> _Work instruction_:
Go through the records below and report each line with "LENT" in it.

> _Supplied entries_:
§ §

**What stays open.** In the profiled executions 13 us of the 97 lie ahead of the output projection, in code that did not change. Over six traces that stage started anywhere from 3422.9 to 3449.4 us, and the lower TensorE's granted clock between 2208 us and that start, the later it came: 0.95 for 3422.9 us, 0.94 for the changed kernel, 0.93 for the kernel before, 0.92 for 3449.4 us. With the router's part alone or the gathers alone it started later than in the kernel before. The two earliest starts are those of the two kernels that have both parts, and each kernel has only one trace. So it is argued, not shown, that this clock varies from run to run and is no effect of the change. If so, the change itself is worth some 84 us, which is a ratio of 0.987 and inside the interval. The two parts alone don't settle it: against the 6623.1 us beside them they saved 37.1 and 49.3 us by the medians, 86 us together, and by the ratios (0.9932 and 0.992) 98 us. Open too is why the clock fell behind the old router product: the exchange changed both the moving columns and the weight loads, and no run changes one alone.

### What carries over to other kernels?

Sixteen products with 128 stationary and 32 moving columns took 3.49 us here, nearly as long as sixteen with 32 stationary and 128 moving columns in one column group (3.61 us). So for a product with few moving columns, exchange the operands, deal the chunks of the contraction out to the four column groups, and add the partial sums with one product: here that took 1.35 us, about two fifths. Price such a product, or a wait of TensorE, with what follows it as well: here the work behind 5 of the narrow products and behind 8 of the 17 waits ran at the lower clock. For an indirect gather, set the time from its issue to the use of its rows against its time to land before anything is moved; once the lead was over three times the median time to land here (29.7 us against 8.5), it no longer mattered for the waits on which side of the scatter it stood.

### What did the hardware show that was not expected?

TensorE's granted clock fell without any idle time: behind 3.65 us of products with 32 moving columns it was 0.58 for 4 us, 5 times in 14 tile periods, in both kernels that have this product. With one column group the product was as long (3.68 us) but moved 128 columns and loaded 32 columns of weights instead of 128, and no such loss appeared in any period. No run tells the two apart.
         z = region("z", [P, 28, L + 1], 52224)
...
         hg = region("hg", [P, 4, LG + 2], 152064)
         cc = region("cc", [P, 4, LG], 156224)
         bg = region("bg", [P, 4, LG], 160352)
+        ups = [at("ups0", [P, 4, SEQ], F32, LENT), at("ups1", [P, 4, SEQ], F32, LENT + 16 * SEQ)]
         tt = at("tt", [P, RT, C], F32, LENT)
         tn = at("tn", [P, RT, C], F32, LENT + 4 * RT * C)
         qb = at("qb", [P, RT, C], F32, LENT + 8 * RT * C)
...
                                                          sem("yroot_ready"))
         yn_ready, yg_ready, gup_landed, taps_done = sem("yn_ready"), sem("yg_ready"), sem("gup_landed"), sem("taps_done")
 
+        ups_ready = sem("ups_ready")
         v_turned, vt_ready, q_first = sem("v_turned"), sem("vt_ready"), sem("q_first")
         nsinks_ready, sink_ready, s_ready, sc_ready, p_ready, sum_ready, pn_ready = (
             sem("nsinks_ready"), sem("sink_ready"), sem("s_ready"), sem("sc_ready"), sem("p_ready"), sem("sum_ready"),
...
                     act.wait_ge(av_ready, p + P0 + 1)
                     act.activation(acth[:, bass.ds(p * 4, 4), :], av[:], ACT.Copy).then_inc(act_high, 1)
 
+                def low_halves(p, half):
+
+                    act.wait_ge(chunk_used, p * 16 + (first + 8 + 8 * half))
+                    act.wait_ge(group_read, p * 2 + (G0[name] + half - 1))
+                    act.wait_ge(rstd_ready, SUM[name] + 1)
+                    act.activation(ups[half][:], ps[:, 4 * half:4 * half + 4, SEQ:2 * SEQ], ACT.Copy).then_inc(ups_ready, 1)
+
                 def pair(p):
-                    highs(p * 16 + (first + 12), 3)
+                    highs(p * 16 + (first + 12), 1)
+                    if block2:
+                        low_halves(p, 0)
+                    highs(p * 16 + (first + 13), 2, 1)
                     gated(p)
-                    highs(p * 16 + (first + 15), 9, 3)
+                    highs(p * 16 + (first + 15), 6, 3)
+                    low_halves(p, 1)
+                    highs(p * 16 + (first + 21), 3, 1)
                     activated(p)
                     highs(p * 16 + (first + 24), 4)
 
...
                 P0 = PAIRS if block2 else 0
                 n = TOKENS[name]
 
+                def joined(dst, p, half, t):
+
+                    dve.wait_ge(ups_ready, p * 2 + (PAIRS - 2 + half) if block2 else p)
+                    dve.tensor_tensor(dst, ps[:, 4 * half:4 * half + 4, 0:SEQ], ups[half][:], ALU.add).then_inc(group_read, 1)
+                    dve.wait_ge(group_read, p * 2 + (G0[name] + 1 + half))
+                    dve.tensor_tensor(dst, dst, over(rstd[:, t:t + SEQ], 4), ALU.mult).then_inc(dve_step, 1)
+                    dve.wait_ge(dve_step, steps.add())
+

§ §

> _Worked solution_:
+        ups = [at("ups0", [P, 4, SEQ], F32, LENT), at("ups1", [P, 4, SEQ], F32, LENT + 16 * SEQ)]
         tt = at("tt", [P, RT, C], F32, LENT)
         tn = at("tn", [P, RT, C], F32, LENT + 4 * RT * C)
         qb = at("qb", [P, RT, C], F32, LENT + 8 * RT * C)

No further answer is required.